DIRECTIONS: Every line in the entries that holds "axis" should be identified and copied.

Collection entries:
+ + + + + + +

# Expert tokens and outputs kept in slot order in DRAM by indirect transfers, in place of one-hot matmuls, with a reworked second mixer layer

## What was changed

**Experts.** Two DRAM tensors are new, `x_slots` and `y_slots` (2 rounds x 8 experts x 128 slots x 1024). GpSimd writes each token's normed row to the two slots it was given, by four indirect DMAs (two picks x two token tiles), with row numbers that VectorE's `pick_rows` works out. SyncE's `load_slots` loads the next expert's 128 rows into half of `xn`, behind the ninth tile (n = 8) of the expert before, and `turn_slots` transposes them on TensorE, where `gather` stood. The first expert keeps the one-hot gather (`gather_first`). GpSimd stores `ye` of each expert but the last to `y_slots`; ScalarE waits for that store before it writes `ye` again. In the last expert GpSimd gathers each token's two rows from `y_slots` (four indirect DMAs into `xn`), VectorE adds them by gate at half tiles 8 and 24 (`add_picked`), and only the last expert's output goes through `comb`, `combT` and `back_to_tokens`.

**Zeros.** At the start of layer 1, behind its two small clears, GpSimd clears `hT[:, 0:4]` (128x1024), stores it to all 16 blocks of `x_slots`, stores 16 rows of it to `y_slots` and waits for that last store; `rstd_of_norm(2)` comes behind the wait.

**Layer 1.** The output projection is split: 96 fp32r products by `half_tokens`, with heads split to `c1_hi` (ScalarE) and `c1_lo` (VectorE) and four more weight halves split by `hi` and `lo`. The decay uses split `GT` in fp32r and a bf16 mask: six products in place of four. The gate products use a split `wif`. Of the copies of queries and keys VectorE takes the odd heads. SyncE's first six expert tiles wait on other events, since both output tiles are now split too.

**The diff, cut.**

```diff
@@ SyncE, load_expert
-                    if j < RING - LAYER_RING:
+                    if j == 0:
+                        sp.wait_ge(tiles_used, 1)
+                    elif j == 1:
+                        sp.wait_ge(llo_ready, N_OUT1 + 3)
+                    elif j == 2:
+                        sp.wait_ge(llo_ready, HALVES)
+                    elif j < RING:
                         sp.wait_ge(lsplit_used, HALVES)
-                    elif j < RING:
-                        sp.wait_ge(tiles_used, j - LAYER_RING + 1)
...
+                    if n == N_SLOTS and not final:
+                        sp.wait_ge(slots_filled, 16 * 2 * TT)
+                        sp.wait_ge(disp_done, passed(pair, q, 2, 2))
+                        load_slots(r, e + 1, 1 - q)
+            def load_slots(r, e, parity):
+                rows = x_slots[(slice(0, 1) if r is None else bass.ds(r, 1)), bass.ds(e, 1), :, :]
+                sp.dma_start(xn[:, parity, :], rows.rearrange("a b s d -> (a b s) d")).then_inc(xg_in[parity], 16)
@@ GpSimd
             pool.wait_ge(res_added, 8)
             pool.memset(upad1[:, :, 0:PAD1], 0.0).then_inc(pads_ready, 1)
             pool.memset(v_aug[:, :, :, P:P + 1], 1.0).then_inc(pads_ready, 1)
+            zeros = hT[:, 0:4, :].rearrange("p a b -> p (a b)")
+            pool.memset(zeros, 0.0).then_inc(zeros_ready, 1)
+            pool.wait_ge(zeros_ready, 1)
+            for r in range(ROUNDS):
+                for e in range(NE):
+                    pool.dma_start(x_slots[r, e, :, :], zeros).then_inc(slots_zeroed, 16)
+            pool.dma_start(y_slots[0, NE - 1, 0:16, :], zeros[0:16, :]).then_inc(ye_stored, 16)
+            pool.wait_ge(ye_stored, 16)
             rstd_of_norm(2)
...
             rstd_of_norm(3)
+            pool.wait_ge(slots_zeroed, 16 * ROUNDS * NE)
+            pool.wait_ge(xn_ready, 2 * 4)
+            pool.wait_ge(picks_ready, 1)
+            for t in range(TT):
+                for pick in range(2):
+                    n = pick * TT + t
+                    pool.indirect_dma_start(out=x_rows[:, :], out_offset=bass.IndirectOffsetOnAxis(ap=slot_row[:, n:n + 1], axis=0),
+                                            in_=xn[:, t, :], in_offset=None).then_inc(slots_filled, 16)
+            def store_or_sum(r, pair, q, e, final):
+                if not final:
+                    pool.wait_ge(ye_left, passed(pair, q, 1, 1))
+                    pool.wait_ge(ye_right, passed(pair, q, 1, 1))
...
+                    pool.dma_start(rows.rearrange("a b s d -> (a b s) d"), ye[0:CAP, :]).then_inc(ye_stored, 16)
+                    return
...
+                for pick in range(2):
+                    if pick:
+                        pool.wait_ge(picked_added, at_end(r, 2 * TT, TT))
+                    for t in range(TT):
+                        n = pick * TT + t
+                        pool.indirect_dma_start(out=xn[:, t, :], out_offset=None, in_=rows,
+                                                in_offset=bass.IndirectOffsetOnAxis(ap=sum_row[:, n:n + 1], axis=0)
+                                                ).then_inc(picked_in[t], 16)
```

+ + + + + + +

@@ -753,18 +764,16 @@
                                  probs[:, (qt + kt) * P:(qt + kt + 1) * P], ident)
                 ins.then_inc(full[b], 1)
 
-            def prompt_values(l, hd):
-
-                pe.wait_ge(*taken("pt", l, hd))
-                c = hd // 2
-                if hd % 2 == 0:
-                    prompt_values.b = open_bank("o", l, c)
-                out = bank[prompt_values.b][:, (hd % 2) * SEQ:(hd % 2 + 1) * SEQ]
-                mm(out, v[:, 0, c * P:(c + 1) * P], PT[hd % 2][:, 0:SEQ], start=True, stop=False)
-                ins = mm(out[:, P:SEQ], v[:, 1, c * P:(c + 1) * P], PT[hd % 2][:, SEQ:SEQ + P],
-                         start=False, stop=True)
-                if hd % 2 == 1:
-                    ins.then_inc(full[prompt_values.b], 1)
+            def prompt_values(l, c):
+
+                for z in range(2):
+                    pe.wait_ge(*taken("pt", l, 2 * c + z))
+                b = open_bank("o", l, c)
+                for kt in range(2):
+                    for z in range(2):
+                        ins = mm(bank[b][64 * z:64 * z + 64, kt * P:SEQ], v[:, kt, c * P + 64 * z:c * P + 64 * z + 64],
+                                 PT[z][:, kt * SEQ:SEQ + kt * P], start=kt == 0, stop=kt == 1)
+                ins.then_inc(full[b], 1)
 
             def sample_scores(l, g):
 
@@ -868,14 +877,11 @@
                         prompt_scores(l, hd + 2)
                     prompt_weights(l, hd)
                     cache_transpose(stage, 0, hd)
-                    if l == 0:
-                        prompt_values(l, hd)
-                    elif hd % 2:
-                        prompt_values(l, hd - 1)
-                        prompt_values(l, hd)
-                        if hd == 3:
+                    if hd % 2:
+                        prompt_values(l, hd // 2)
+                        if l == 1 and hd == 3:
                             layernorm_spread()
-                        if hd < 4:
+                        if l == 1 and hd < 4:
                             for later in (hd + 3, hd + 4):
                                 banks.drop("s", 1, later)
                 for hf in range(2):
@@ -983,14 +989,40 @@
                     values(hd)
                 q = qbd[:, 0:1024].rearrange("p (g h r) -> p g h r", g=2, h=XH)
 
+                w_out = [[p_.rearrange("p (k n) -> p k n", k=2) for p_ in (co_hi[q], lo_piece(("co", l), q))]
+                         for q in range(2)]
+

+ + + + + + +

PROBLEM SOLUTION:
+                    pool.indirect_dma_start(out=x_rows[:, :], out_offset=bass.IndirectOffsetOnAxis(ap=slot_row[:, n:n + 1], axis=0),
+                                                in_offset=bass.IndirectOffsetOnAxis(ap=sum_row[:, n:n + 1], axis=0)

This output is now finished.